:: Information ::
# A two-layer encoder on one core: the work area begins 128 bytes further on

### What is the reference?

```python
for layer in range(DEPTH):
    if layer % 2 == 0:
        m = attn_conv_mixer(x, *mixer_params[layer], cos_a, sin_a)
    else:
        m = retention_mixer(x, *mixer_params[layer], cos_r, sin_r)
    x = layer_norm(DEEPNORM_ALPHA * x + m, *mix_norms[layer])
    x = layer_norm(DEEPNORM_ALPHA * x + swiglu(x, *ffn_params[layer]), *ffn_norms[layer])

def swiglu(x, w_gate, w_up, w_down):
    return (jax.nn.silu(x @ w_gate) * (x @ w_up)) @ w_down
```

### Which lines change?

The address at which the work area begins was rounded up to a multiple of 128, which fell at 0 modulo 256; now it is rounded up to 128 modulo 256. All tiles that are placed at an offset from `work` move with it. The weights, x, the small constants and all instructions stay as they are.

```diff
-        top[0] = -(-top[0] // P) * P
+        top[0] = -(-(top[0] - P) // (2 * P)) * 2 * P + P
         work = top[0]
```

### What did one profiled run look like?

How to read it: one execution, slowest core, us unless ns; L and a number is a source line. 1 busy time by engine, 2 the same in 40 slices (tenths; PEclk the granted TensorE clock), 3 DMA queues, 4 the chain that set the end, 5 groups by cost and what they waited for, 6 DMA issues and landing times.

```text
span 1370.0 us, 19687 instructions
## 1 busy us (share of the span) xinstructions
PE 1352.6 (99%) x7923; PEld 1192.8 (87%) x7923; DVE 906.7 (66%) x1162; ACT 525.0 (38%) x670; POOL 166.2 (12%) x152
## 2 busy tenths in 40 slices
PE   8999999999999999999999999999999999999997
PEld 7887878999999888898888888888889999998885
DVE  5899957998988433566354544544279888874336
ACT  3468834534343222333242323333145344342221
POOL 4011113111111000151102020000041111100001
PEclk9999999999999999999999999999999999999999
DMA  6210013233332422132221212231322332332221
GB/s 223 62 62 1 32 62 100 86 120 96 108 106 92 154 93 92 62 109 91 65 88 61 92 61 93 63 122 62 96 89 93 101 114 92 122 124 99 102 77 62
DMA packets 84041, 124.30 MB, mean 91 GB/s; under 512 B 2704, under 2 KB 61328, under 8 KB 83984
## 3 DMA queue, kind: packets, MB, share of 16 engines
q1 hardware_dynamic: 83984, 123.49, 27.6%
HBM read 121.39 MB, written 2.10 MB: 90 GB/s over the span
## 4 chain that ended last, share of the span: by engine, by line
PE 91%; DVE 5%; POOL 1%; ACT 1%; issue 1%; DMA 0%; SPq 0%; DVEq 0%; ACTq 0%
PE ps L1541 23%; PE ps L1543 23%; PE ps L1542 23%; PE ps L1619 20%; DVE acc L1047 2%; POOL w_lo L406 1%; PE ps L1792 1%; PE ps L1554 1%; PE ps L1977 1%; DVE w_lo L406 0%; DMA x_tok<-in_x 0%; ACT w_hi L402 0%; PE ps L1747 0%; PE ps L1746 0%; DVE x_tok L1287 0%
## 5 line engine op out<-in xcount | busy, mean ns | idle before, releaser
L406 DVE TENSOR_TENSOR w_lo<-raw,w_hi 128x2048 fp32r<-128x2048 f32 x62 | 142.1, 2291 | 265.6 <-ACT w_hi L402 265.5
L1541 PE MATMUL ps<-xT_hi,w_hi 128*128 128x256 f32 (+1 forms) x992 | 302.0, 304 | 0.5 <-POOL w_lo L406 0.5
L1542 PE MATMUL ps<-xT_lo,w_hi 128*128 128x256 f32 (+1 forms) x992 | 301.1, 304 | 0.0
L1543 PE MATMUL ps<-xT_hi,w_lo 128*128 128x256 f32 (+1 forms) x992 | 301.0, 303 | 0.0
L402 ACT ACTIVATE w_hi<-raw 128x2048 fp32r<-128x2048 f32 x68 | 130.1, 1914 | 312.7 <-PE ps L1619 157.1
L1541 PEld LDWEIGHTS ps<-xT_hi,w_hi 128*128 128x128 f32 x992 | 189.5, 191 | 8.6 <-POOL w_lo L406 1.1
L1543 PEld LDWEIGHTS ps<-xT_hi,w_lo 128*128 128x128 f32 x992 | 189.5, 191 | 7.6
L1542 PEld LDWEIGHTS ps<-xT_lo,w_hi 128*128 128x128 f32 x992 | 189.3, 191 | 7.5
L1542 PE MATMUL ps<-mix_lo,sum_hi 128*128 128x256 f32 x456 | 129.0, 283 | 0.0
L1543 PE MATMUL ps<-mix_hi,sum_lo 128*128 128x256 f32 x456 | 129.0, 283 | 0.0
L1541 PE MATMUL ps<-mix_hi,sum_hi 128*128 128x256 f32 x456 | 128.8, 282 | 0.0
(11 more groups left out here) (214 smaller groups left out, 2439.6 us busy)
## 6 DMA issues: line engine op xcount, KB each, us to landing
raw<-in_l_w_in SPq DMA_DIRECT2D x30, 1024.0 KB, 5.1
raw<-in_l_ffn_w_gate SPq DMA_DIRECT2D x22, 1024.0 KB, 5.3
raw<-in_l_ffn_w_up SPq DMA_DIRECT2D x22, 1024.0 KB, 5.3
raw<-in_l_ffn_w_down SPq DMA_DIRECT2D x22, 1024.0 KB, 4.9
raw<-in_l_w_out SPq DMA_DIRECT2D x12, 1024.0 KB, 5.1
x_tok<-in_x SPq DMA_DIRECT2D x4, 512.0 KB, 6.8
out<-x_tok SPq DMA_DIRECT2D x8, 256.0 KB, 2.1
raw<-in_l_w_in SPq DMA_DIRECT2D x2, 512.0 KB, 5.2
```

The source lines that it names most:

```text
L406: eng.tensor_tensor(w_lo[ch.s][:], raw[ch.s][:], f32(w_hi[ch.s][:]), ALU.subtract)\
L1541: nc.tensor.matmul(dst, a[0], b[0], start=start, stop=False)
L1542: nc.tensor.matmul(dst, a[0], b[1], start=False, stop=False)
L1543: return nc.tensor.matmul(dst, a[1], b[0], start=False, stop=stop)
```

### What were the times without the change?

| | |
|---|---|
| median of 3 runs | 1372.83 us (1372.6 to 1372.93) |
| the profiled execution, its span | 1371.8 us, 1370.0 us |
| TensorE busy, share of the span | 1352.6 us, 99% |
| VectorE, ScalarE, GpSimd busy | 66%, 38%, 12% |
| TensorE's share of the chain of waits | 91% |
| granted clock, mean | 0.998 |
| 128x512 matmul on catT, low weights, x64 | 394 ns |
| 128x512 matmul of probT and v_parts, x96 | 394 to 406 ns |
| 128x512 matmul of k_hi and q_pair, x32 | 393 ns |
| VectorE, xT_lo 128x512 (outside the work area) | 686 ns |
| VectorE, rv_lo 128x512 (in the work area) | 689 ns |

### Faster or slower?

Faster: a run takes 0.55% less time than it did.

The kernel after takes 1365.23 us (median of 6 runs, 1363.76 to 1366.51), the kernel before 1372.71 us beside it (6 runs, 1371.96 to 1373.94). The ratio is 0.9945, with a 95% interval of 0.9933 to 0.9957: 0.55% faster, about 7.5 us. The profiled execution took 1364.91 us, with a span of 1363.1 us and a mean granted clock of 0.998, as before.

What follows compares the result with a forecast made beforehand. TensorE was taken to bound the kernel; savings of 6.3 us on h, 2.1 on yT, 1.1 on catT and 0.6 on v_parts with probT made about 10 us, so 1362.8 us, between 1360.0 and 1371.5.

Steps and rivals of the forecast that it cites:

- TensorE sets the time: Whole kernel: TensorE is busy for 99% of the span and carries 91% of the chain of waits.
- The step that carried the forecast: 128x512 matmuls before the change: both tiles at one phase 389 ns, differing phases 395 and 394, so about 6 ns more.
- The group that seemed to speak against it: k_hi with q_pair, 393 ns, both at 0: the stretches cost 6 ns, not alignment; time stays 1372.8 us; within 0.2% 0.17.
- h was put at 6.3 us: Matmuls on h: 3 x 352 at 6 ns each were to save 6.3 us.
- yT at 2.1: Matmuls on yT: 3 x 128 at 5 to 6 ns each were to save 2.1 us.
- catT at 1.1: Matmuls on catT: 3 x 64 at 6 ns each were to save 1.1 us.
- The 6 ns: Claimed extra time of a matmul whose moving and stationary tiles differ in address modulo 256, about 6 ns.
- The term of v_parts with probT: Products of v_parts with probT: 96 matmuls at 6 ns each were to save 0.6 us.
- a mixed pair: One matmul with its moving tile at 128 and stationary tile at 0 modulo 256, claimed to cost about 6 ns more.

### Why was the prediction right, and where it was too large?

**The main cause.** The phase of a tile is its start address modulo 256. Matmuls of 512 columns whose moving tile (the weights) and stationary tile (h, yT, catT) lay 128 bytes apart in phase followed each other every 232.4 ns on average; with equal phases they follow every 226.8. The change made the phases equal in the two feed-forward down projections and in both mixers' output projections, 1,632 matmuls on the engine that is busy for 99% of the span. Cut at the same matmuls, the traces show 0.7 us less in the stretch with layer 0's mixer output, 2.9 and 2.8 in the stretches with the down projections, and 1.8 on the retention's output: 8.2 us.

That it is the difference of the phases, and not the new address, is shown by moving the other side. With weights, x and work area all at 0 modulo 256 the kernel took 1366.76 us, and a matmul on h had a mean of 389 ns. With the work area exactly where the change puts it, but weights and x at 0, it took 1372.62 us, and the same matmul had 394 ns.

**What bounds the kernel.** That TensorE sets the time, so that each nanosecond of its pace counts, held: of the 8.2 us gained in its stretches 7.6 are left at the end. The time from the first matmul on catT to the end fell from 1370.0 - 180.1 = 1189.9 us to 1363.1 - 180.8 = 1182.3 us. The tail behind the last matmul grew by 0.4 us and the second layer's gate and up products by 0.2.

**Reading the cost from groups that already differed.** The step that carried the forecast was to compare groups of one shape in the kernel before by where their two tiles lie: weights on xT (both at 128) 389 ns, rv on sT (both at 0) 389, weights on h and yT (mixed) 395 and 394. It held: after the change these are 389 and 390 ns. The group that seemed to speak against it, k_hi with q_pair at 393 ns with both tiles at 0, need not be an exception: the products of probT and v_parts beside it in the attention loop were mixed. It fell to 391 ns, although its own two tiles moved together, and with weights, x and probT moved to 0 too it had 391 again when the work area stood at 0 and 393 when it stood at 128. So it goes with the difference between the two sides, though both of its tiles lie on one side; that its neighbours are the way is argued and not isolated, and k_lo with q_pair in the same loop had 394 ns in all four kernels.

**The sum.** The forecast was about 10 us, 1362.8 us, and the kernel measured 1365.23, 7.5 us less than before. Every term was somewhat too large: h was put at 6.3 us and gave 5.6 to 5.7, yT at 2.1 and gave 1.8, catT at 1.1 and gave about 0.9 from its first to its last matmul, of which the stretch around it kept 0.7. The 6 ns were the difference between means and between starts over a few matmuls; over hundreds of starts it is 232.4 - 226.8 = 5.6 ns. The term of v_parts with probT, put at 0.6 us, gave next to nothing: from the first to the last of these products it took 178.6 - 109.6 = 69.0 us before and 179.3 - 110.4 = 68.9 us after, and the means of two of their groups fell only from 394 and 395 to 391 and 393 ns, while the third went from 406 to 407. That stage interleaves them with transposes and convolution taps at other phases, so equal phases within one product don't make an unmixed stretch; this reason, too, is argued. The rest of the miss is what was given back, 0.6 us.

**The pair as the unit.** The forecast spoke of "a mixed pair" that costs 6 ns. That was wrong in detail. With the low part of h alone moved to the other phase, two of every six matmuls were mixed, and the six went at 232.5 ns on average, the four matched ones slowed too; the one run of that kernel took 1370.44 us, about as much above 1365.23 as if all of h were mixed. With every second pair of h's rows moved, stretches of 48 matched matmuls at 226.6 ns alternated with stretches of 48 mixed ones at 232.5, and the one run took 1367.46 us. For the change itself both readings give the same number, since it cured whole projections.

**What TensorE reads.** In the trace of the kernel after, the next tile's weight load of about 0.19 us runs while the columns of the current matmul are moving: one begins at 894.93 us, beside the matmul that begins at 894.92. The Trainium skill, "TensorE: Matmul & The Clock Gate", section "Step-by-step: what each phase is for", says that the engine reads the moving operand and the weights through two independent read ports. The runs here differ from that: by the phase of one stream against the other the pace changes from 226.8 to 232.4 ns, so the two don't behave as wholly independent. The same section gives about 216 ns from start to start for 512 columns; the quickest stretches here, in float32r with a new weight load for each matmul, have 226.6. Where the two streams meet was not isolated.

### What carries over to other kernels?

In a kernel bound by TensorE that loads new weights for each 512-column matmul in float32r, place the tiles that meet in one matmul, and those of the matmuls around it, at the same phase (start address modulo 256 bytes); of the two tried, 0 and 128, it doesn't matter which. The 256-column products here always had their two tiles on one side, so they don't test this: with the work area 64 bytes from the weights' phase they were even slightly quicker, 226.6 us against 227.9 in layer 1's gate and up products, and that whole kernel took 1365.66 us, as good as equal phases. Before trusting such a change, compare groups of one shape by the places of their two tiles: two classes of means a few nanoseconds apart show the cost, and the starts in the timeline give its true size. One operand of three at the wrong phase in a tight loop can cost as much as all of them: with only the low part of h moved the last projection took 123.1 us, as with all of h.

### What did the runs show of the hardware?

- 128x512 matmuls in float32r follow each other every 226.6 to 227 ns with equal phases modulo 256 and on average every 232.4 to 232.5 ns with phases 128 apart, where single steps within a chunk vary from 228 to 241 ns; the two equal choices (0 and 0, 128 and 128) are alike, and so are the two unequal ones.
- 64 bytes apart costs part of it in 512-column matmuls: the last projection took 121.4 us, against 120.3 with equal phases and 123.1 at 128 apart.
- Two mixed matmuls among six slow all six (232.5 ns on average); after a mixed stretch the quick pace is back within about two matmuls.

:: Exercise prompt ::
Reproduce exactly the section above that begins at the line containing "Steps and rivals" and ends at the line containing "- catT at 1.1: Matmuls", leaving out all other lines.

:: Answer to this task ::
Steps and rivals of the forecast that it cites:

- TensorE sets the time: Whole kernel: TensorE is busy for 99% of the span and carries 91% of the chain of waits.
- The step that carried the forecast: 128x512 matmuls before the change: both tiles at one phase 389 ns, differing phases 395 and 394, so about 6 ns more.
- The group that seemed to speak against it: k_hi with q_pair, 393 ns, both at 0: the stretches cost 6 ns, not alignment; time stays 1372.8 us; within 0.2% 0.17.
- h was put at 6.3 us: Matmuls on h: 3 x 352 at 6 ns each were to save 6.3 us.
- yT at 2.1: Matmuls on yT: 3 x 128 at 5 to 6 ns each were to save 2.1 us.
- catT at 1.1: Matmuls on catT: 3 x 64 at 6 ns each were to save 1.1 us.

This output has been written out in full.